### Work task
Find every line in the entries that holds the string "follows" and report it.

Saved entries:

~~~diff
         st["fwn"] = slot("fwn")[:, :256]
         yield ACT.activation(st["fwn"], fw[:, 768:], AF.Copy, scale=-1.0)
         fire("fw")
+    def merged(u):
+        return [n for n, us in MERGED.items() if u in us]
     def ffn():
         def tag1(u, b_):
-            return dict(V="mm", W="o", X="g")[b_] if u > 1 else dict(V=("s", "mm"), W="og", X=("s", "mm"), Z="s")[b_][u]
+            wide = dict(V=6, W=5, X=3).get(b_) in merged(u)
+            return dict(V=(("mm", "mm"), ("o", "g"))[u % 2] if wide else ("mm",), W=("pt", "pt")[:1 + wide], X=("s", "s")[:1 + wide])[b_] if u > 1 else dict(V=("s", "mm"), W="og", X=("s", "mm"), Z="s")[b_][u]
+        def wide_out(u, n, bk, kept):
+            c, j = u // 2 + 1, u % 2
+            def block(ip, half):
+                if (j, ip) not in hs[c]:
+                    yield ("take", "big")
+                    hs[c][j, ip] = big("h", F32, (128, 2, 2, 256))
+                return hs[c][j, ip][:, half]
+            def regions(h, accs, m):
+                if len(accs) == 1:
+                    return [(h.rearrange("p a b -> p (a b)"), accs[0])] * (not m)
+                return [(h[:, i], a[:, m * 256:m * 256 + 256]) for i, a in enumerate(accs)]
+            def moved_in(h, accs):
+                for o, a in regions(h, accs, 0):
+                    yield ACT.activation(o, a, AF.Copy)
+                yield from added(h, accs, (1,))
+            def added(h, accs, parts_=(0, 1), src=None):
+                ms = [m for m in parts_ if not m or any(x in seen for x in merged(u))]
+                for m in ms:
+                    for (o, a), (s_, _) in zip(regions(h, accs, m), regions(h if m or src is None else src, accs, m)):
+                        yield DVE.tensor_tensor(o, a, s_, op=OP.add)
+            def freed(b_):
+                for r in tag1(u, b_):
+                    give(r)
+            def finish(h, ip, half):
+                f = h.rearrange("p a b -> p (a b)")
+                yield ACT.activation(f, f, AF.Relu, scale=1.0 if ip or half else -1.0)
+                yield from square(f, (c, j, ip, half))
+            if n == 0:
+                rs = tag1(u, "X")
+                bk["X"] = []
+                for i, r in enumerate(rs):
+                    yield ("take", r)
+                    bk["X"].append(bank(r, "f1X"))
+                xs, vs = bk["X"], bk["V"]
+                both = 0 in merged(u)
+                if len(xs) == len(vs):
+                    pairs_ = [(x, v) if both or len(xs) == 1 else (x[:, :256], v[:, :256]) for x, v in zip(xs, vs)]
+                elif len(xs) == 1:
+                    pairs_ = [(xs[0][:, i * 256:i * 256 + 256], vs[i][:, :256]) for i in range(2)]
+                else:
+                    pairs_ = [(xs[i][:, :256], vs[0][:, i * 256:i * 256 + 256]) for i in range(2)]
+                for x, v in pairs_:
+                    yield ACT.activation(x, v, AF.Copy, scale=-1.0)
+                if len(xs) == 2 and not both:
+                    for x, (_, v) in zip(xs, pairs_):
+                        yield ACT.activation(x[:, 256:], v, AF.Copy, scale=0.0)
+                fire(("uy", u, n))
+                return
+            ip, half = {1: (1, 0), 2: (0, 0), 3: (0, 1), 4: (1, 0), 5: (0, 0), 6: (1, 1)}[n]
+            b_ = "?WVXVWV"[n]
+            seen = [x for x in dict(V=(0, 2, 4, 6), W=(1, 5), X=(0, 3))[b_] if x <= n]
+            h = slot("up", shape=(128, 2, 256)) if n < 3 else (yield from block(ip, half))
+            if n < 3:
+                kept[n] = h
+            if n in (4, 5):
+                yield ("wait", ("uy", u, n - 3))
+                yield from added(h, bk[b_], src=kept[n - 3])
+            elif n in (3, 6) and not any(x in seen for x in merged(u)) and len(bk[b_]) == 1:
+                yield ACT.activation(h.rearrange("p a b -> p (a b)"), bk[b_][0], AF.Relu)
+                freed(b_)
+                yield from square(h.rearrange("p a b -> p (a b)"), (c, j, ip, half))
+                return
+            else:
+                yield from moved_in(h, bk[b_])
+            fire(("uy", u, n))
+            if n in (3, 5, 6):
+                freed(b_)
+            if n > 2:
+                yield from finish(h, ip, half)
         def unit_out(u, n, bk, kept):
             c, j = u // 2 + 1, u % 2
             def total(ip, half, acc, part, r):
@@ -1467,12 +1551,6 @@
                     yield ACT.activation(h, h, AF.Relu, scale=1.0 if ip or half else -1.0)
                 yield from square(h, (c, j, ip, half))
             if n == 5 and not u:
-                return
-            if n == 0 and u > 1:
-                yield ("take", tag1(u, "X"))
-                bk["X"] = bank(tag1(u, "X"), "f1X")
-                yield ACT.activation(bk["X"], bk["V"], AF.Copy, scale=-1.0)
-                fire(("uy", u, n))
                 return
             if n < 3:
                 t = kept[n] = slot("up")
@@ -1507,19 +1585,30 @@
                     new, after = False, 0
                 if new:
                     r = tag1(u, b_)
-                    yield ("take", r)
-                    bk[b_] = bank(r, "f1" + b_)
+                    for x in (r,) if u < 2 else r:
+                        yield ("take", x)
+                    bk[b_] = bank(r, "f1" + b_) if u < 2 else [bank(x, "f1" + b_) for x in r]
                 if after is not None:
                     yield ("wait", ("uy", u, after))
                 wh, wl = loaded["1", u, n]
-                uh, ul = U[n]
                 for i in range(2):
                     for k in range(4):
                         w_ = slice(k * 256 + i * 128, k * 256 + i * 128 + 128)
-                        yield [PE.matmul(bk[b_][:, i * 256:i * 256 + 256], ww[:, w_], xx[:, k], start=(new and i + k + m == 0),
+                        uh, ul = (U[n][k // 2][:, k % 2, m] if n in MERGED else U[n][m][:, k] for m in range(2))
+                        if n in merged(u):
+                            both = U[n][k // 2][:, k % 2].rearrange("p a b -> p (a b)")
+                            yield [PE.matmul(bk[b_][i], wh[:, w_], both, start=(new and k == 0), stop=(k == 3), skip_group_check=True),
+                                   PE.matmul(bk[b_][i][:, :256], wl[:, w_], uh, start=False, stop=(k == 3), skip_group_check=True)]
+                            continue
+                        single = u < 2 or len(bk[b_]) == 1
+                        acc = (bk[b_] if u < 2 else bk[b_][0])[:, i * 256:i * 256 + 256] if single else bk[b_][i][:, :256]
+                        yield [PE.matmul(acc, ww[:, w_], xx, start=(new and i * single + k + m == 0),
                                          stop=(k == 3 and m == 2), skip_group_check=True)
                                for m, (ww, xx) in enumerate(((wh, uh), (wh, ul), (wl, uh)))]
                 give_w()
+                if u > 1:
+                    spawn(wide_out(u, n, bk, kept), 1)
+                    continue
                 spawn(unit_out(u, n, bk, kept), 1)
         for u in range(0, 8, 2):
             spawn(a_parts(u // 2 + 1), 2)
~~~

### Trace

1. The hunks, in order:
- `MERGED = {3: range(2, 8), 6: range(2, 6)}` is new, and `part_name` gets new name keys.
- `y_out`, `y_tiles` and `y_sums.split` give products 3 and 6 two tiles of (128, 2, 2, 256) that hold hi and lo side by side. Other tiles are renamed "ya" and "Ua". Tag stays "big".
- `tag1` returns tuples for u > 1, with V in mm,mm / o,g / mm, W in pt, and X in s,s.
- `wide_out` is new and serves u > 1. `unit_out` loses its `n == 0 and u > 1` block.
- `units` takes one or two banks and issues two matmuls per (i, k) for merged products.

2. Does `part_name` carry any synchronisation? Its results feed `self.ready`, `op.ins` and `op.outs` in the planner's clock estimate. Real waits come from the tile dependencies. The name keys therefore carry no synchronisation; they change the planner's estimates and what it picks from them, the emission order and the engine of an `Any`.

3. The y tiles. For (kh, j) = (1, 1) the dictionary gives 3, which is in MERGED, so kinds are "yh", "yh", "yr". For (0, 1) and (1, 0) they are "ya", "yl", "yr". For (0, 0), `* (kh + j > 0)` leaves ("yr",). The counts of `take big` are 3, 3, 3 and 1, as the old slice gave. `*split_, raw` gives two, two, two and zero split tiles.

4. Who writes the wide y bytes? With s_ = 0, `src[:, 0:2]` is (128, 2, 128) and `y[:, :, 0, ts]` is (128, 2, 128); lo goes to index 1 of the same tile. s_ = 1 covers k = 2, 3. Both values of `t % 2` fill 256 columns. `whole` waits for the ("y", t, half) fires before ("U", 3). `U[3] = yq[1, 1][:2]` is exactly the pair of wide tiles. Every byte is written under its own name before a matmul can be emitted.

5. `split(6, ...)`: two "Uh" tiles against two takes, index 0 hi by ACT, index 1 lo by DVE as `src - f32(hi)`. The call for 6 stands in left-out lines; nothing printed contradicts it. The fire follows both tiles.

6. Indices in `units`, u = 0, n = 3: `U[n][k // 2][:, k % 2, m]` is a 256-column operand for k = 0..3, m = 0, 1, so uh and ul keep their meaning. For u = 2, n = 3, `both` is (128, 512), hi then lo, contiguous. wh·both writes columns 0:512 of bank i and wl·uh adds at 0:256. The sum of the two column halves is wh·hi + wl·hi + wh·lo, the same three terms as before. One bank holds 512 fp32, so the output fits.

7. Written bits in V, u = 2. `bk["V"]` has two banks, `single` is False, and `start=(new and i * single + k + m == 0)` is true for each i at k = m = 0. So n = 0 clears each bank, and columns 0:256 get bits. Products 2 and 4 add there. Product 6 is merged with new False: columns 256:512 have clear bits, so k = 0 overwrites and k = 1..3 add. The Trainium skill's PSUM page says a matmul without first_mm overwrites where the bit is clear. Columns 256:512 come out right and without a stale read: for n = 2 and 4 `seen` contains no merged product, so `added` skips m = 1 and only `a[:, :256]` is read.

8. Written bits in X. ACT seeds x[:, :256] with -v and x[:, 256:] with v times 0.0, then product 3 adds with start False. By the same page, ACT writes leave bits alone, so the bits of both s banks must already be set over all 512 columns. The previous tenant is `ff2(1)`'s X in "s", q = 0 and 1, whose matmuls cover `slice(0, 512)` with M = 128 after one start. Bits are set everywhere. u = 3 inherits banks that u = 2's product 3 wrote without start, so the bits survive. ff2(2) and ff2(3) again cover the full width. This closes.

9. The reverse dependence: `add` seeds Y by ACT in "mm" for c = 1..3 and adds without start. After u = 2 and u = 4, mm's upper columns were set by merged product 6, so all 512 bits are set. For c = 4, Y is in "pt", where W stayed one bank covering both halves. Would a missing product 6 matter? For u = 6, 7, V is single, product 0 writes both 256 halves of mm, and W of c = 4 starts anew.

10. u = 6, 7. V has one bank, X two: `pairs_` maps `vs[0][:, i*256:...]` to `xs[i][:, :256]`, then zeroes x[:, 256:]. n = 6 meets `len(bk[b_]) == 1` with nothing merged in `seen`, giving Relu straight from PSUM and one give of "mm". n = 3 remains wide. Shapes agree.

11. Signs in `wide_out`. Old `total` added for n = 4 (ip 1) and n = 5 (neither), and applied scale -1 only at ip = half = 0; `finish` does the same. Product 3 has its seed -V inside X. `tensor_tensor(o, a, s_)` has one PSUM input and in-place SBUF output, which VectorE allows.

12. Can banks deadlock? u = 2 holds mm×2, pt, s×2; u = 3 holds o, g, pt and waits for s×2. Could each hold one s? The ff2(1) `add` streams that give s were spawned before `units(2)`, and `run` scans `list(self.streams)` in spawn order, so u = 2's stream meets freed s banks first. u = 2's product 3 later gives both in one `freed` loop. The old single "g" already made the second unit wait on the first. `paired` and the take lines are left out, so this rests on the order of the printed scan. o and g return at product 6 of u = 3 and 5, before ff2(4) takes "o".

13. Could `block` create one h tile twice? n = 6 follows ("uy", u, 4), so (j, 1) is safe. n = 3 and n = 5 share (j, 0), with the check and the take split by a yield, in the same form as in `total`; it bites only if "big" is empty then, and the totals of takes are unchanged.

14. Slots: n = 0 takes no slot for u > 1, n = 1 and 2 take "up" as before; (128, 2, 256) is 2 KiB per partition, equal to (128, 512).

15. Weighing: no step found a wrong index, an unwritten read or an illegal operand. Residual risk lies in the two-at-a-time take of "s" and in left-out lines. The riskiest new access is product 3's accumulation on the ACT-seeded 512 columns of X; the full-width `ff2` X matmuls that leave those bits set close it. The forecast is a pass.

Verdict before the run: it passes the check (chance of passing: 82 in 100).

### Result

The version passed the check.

* * *

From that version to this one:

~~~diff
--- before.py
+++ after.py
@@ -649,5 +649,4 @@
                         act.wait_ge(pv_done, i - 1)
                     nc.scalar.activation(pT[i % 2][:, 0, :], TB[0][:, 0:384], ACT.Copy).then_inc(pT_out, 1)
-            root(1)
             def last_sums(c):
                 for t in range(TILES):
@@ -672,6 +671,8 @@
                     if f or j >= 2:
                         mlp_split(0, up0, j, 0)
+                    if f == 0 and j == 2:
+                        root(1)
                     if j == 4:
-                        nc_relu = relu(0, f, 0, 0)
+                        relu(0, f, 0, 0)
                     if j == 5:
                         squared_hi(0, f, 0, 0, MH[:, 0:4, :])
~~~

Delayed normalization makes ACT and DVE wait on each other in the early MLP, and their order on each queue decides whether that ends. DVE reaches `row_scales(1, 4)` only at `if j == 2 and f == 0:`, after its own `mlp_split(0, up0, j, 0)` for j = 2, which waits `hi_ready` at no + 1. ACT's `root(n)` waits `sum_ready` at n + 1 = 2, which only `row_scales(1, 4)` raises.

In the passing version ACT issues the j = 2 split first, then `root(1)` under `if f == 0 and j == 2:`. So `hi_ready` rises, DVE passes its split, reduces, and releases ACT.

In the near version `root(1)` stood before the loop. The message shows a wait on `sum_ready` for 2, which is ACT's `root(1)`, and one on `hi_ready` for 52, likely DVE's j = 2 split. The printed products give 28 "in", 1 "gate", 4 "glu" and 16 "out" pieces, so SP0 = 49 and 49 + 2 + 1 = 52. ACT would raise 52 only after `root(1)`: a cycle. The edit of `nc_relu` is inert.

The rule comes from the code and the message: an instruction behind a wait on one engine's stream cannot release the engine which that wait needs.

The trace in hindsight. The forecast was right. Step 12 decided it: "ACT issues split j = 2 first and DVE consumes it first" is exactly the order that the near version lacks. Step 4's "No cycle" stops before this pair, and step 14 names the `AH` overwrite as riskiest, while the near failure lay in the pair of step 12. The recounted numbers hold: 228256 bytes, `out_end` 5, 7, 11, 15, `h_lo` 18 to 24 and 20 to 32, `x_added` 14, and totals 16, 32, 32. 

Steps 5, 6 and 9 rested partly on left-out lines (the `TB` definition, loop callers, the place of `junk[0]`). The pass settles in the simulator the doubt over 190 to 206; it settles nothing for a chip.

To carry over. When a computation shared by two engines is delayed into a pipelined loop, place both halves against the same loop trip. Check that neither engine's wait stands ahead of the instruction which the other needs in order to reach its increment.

==

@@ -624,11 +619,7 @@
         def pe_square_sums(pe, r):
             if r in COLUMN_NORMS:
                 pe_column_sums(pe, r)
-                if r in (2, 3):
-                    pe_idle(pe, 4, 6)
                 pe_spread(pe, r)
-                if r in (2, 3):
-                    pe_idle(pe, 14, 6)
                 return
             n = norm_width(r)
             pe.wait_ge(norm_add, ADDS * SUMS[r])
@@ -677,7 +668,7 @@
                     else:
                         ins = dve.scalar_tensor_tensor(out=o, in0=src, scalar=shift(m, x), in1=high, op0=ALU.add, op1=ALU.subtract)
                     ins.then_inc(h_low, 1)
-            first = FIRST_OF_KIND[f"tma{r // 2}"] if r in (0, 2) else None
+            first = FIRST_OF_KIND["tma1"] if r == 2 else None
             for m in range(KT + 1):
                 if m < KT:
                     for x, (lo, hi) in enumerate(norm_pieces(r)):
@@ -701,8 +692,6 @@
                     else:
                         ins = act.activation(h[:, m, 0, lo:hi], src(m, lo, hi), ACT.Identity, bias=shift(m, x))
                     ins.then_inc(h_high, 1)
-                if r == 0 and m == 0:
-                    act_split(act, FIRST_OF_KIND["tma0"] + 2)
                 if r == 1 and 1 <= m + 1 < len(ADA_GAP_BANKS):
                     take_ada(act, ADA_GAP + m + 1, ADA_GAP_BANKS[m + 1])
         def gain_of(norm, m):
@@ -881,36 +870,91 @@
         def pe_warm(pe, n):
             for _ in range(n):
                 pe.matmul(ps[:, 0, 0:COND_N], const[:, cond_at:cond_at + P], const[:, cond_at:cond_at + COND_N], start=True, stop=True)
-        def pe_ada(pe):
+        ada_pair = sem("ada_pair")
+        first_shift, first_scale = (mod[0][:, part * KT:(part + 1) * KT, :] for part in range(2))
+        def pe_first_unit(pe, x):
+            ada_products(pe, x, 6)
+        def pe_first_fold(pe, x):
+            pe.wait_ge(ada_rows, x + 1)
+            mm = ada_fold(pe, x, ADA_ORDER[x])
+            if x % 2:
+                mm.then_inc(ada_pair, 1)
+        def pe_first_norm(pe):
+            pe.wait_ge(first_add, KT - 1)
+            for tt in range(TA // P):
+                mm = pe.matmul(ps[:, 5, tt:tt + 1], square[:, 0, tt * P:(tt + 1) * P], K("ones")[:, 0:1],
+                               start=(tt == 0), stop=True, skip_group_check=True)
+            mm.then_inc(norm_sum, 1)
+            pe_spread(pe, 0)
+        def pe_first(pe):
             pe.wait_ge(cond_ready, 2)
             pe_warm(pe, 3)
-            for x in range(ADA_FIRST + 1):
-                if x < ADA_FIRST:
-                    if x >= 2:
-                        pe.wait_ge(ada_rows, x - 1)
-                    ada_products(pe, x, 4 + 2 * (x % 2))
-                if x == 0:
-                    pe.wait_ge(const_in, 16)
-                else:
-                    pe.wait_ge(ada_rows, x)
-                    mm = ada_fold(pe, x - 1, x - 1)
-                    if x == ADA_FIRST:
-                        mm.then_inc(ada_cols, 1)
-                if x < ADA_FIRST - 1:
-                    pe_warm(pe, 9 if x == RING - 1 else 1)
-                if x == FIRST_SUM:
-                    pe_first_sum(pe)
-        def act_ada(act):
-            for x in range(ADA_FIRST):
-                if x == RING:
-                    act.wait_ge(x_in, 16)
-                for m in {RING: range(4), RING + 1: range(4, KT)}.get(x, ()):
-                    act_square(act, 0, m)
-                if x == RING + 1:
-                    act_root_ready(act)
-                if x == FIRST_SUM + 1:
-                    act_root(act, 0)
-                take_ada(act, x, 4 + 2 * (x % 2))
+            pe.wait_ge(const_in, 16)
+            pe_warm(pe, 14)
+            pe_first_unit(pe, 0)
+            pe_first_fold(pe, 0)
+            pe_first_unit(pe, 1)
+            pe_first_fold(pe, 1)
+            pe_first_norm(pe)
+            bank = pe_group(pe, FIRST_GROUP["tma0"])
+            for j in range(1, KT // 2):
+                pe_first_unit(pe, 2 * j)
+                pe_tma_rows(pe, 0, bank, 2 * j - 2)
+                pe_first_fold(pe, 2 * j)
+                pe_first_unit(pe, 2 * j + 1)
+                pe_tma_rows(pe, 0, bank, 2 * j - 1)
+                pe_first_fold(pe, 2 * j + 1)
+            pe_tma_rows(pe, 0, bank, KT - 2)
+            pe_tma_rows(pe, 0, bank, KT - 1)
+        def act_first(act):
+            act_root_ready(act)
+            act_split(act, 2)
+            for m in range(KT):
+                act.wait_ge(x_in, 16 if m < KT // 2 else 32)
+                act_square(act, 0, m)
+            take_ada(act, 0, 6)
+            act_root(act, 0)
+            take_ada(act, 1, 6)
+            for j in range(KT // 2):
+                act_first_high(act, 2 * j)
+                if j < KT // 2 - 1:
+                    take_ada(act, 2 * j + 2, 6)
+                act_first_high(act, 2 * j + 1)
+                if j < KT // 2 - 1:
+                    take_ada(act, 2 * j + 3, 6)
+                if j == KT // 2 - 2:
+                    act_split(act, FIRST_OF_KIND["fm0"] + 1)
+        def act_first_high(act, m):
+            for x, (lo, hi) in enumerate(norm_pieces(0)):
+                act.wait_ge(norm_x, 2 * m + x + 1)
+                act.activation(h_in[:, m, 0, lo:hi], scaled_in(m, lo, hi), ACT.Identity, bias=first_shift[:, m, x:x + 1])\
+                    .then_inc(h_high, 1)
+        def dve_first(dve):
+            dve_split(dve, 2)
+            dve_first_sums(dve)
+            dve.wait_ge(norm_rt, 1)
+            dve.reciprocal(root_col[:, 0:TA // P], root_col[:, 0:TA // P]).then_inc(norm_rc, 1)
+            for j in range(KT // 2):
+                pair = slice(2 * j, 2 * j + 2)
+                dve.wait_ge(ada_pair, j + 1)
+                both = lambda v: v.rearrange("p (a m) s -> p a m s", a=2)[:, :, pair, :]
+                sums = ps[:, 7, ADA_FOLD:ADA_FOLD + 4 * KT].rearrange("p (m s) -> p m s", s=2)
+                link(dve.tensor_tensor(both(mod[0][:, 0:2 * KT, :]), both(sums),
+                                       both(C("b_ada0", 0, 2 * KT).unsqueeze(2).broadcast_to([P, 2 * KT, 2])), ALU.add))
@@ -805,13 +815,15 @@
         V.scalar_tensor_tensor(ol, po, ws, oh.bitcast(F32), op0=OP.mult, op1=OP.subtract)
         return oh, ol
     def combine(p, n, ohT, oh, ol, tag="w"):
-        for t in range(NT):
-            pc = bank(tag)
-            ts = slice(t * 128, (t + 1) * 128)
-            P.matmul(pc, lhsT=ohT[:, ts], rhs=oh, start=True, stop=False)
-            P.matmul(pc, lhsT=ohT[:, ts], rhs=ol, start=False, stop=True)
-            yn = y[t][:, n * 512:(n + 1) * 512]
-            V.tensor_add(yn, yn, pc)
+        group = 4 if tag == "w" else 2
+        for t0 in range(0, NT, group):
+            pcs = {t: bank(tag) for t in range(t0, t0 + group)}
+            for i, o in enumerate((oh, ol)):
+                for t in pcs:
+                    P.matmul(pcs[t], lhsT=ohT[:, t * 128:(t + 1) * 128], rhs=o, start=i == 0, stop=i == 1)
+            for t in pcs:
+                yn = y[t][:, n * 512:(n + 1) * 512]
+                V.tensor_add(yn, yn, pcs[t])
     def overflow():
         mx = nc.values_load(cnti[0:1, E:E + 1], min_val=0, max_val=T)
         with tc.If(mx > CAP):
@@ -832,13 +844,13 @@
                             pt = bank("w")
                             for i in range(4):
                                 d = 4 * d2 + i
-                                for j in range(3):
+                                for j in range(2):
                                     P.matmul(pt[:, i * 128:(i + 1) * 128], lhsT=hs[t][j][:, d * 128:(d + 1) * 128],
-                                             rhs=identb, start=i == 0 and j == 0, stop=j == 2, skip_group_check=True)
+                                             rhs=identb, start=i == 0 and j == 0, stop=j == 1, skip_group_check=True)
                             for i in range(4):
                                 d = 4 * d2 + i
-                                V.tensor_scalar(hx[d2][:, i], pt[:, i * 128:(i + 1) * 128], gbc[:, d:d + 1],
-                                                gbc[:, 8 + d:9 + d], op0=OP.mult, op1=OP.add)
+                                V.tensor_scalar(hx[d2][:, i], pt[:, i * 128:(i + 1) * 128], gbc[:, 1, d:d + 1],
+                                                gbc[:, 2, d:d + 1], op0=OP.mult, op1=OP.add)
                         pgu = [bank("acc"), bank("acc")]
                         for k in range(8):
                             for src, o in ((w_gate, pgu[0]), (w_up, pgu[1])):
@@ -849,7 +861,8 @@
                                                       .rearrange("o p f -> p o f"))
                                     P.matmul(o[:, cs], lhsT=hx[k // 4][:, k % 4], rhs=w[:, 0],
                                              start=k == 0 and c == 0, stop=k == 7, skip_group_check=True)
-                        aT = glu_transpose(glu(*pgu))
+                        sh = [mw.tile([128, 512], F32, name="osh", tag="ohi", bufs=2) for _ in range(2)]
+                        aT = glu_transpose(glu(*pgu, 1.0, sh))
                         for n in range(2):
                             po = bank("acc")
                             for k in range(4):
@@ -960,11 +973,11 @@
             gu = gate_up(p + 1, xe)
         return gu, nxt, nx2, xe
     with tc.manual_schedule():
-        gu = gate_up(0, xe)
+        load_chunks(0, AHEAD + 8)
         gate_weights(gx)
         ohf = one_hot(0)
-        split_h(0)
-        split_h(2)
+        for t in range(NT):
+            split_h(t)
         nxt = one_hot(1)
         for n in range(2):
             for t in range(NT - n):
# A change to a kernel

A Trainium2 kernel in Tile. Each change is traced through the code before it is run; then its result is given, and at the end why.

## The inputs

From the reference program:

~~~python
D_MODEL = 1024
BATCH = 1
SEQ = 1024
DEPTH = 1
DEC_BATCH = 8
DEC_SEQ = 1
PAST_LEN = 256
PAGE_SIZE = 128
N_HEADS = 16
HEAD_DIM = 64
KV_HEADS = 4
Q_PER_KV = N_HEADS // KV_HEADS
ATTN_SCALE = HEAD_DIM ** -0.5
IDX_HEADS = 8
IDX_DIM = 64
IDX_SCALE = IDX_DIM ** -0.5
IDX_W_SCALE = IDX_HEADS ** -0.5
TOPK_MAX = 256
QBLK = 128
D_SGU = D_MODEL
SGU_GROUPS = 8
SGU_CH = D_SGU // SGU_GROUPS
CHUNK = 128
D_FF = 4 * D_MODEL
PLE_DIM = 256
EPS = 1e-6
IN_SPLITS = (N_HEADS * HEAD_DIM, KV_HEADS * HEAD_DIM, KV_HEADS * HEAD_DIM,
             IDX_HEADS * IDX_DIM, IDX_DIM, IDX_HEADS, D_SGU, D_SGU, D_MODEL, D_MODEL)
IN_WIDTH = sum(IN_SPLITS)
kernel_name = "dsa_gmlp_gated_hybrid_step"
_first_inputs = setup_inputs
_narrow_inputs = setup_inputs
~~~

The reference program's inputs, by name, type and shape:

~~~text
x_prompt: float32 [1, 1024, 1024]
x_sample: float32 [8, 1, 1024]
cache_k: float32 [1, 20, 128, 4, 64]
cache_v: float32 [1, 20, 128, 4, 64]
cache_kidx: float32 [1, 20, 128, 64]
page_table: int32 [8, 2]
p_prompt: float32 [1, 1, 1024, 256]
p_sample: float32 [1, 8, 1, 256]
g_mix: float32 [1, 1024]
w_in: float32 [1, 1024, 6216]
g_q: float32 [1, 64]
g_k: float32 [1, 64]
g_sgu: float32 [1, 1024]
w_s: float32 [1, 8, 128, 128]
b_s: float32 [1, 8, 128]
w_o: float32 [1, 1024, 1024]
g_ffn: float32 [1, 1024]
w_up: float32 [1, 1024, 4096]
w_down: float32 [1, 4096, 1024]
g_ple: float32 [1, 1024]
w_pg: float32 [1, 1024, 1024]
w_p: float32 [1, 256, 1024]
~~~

### Output for this task
5. `split(6, ...)`: two "Uh" tiles against two takes, index 0 hi by ACT, index 1 lo by DVE as `src - f32(hi)`. The call for 6 stands in left-out lines; nothing printed contradicts it. The fire follows both tiles.
13. Could `block` create one h tile twice? n = 6 follows ("uy", u, 4), so (j, 1) is safe. n = 3 and n = 5 share (j, 0), with the check and the take split by a yield, in the same form as in `total`; it bites only if "big" is empty then, and the totals of takes are unchanged.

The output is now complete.